- **What you will do**: Of all the lines in the entries below, give again exactly those starting at the line containing "is returned with" and ending at the line containing "masked VectorE product.", both ends included, and no others.

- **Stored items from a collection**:
*** Begin section ***
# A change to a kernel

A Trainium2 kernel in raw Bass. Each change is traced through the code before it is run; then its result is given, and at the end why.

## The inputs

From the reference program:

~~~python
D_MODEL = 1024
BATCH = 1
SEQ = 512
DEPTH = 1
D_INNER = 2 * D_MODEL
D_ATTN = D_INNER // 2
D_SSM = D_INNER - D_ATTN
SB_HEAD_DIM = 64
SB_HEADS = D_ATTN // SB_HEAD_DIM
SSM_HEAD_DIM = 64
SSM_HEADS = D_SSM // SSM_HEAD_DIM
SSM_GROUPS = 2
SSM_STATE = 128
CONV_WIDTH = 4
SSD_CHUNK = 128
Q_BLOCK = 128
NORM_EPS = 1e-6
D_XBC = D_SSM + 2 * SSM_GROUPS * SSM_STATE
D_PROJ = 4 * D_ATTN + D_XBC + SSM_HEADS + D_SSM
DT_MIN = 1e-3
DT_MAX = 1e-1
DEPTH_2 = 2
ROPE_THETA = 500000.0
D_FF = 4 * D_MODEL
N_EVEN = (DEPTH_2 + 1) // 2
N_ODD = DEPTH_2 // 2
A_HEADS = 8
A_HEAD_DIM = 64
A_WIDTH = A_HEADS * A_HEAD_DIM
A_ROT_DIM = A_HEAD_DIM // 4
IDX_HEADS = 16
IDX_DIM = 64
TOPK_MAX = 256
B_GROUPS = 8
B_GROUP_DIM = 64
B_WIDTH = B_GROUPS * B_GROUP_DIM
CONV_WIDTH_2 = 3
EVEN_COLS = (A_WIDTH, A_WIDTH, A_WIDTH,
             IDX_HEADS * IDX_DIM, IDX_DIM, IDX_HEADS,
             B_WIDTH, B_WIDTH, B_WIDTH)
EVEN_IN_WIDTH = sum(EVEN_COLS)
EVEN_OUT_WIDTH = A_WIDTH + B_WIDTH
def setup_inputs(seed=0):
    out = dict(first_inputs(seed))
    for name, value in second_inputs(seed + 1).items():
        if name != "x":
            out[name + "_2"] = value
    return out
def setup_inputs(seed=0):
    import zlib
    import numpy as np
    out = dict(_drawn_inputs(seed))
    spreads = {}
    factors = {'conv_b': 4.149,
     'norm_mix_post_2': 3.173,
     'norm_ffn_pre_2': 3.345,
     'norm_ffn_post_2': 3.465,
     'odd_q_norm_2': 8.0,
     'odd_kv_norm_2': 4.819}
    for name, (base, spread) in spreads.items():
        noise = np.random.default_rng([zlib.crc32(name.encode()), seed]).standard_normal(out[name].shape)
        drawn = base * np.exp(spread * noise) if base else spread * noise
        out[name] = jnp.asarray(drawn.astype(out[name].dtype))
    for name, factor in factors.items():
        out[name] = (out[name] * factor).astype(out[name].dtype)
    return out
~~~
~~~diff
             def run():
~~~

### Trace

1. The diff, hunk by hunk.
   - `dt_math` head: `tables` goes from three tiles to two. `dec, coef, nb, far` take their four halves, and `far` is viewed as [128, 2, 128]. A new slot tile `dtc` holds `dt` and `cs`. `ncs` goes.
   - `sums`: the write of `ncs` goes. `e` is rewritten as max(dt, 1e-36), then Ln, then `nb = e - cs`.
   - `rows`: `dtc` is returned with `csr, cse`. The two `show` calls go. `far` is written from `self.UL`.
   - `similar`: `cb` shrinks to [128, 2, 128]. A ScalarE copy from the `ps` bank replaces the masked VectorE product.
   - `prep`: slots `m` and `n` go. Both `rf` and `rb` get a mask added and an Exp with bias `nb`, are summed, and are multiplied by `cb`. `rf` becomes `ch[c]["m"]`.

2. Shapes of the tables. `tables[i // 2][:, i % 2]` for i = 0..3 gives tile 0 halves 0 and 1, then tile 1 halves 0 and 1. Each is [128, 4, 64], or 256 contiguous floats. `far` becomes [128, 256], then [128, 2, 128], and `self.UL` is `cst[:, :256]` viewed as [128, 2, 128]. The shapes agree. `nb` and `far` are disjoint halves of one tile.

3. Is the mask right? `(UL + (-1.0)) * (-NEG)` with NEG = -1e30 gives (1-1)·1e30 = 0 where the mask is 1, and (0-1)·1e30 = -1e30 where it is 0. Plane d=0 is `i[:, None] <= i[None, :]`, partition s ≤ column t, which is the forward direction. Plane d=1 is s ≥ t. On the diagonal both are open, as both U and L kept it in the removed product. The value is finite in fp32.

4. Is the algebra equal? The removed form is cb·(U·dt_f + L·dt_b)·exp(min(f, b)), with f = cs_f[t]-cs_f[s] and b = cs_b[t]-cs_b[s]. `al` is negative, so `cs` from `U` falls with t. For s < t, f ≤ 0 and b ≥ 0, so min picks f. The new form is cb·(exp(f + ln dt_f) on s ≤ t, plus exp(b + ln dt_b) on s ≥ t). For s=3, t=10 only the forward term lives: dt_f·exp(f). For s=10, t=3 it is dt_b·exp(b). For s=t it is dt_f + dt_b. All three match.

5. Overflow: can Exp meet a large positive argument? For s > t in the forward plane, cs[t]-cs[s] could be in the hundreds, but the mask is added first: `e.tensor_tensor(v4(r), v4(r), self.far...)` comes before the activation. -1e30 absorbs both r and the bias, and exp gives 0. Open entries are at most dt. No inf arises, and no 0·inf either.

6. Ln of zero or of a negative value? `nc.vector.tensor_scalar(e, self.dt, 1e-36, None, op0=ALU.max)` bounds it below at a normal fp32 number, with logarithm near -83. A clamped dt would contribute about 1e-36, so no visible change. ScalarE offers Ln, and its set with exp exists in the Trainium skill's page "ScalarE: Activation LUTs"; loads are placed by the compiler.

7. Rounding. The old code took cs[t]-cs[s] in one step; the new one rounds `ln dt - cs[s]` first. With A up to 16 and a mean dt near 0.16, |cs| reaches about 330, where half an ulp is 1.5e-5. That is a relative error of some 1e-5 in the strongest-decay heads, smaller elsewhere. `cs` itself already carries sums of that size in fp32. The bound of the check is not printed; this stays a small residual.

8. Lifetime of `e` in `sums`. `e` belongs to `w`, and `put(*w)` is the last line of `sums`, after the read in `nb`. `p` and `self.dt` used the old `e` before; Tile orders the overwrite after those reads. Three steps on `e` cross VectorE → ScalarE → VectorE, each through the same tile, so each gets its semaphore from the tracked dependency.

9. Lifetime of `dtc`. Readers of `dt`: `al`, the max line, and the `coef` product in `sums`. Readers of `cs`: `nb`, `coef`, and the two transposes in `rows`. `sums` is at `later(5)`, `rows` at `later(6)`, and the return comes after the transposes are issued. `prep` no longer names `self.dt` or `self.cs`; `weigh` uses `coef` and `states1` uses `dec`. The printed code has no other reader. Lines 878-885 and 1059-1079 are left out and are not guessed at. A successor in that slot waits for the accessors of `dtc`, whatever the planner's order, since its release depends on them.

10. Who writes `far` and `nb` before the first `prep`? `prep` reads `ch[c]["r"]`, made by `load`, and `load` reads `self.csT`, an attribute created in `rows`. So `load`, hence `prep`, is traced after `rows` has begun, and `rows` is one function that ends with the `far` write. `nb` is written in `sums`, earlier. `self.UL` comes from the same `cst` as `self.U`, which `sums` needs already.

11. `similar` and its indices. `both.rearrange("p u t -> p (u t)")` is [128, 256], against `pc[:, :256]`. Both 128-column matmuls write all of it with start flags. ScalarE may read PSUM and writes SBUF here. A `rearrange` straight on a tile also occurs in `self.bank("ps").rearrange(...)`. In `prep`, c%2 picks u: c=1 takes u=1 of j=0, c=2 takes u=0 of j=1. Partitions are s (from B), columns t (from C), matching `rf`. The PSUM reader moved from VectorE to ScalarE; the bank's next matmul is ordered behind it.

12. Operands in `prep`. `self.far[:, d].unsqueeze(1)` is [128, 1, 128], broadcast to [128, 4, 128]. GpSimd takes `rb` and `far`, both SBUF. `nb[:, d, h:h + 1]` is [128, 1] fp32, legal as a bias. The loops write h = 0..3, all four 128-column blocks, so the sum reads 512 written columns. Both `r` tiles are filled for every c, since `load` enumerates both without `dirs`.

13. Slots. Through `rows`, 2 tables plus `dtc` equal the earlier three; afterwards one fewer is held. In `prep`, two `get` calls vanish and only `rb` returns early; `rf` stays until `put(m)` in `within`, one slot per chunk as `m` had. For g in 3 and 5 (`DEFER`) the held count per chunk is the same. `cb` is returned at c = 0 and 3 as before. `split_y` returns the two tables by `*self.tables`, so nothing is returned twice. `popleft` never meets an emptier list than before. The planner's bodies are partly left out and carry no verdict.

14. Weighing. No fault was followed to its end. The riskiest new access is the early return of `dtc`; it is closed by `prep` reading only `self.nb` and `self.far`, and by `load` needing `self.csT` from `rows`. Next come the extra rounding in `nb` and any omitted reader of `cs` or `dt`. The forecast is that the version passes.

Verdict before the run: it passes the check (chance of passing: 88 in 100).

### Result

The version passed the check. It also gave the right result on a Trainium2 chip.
*** End section ***
- **Your response**:
   - `rows`: `dtc` is returned with `csr, cse`. The two `show` calls go. `far` is written from `self.UL`.
   - `similar`: `cb` shrinks to [128, 2, 128]. A ScalarE copy from the `ps` bank replaces the masked VectorE product.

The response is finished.